> _Problem to work on_:
Nothing outside the range is wanted. Repeat exactly the lines below from the one with "HG_WIDTH, HG_WIDTH, D_MODEL])" through the one with "o_sb = merge_heads(o_sb)".

> _The data_:
================================

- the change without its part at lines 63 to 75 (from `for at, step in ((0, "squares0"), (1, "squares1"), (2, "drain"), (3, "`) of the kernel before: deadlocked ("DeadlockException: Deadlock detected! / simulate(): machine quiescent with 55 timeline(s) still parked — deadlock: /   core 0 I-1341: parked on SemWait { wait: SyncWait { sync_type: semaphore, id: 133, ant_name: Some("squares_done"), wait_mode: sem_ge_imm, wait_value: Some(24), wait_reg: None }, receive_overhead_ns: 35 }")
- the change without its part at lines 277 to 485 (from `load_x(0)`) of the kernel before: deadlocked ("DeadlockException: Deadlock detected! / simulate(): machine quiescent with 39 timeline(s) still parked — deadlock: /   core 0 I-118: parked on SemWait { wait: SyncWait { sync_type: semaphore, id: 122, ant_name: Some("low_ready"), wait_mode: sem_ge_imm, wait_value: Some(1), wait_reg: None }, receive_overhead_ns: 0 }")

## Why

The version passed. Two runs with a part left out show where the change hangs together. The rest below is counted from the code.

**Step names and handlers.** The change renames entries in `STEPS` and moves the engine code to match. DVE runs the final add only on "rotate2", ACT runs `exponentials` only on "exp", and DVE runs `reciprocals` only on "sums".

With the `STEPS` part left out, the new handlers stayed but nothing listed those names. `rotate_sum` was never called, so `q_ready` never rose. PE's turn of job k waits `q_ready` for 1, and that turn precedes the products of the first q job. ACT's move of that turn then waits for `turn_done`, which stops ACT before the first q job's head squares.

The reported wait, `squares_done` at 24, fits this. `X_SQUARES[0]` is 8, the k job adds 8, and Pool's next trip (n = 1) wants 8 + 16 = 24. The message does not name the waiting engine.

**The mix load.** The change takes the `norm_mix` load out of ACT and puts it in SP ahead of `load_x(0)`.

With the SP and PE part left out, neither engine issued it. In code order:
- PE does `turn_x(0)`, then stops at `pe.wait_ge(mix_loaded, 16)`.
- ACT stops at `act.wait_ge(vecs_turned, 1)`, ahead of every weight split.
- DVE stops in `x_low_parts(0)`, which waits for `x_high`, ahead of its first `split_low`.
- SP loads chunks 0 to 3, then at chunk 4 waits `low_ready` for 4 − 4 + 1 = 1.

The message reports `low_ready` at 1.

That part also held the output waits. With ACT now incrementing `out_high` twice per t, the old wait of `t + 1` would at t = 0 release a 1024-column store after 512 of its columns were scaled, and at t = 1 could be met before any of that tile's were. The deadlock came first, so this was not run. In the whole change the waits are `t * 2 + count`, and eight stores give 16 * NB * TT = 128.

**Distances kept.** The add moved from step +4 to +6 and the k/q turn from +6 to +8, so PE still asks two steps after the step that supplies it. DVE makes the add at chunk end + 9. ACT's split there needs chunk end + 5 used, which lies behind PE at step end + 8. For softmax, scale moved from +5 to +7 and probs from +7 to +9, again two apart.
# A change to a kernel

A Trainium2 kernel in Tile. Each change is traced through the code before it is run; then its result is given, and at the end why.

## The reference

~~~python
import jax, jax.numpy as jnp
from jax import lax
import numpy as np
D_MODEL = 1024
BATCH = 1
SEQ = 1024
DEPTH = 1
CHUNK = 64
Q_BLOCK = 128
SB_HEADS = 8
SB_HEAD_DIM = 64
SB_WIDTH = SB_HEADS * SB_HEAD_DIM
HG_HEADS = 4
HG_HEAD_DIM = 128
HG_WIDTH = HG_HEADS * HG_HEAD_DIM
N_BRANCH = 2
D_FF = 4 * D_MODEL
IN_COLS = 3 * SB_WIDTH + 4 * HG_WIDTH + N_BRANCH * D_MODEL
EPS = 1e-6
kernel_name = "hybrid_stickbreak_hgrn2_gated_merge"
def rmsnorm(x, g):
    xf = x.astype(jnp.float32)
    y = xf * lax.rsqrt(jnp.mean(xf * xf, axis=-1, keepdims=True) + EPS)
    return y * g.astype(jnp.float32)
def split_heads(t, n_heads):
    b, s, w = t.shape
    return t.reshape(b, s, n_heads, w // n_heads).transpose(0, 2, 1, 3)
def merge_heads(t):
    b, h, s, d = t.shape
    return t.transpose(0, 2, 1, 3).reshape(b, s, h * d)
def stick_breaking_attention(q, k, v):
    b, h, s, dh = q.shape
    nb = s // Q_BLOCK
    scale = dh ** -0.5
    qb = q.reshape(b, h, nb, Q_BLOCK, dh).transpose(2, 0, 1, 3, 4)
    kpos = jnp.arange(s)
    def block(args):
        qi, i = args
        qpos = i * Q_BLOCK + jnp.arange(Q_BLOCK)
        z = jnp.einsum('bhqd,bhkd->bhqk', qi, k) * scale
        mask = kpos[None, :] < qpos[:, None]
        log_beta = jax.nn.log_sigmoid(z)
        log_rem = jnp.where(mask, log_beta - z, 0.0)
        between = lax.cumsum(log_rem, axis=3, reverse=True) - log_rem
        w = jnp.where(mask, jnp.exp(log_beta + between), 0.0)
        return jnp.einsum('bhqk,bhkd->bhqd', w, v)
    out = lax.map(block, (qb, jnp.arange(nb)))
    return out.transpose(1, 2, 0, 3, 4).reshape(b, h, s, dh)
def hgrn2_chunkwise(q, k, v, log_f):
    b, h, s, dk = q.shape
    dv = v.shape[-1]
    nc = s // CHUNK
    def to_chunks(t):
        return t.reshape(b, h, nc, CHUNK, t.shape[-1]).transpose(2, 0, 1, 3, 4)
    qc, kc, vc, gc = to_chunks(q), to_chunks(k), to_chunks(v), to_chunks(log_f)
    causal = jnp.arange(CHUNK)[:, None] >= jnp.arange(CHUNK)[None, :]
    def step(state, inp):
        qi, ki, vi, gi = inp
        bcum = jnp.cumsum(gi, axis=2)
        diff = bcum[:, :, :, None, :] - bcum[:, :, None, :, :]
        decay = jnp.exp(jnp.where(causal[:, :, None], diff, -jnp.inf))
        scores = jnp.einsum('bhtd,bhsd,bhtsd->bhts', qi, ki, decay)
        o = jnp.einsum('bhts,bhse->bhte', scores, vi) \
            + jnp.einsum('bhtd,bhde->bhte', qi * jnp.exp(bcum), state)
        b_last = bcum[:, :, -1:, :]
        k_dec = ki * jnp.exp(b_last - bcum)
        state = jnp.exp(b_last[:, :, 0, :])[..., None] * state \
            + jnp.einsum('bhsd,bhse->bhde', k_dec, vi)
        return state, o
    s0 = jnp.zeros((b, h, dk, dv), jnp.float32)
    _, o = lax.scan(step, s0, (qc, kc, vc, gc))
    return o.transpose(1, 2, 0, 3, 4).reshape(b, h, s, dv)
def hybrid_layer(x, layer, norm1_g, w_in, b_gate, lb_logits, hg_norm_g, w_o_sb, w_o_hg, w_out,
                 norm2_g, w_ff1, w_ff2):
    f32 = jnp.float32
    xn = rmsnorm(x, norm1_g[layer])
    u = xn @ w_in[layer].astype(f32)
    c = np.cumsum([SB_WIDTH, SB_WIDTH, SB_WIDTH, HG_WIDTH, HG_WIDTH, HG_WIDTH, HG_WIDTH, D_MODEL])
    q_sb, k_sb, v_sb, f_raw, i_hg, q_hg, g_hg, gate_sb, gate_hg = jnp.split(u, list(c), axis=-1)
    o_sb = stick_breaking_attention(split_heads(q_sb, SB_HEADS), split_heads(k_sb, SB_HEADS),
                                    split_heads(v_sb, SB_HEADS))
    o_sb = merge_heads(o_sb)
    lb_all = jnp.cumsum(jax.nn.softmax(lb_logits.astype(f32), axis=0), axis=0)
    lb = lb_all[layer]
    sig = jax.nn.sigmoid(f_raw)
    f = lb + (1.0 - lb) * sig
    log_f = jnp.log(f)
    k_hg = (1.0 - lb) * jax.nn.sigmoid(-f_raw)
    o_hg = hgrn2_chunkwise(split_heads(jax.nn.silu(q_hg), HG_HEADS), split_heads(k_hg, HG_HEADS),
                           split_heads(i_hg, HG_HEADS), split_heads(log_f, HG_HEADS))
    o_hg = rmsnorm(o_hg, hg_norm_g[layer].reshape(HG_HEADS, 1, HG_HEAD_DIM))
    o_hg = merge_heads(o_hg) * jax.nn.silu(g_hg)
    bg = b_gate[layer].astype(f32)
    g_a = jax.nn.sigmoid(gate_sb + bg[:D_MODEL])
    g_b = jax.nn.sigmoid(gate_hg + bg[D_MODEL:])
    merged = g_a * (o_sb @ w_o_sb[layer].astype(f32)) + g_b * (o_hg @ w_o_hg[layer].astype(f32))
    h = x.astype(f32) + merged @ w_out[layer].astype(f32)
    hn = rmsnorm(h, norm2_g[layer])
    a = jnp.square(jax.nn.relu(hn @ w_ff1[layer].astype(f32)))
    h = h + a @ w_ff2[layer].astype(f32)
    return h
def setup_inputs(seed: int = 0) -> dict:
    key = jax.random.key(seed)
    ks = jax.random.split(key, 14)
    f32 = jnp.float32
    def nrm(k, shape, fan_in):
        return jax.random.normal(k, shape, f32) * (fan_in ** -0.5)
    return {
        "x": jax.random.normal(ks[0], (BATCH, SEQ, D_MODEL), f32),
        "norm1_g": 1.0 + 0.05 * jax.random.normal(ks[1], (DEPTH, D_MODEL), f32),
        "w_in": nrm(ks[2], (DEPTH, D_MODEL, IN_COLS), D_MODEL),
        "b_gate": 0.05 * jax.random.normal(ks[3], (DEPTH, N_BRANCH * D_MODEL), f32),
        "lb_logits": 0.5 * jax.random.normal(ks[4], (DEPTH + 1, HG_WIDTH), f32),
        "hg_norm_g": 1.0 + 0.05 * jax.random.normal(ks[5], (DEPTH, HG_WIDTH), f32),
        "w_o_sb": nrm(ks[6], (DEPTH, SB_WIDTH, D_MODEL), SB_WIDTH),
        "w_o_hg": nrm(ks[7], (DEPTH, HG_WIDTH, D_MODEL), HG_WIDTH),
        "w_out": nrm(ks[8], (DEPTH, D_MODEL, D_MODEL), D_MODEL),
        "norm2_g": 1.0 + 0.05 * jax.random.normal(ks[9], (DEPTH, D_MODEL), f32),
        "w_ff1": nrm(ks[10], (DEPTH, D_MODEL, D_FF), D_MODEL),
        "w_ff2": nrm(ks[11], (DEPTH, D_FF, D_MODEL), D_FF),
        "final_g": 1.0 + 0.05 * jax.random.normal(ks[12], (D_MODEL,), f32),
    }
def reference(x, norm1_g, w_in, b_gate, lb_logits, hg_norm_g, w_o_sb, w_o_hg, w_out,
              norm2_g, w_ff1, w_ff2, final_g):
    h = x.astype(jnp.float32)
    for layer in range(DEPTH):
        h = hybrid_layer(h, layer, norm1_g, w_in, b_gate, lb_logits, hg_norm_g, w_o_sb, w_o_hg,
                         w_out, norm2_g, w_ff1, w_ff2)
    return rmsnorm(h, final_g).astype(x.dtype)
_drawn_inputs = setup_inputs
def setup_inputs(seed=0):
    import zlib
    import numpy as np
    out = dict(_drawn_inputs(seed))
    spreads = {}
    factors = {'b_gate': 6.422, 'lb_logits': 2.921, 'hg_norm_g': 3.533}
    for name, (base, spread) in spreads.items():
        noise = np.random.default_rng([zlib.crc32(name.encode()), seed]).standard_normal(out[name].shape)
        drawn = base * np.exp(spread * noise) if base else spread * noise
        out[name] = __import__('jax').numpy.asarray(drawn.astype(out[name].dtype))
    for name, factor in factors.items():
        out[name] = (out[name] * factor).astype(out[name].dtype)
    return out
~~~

================================

> _Response for this exercise_:
    c = np.cumsum([SB_WIDTH, SB_WIDTH, SB_WIDTH, HG_WIDTH, HG_WIDTH, HG_WIDTH, HG_WIDTH, D_MODEL])
    q_sb, k_sb, v_sb, f_raw, i_hg, q_hg, g_hg, gate_sb, gate_hg = jnp.split(u, list(c), axis=-1)
    o_sb = stick_breaking_attention(split_heads(q_sb, SB_HEADS), split_heads(k_sb, SB_HEADS),
                                    split_heads(v_sb, SB_HEADS))
    o_sb = merge_heads(o_sb)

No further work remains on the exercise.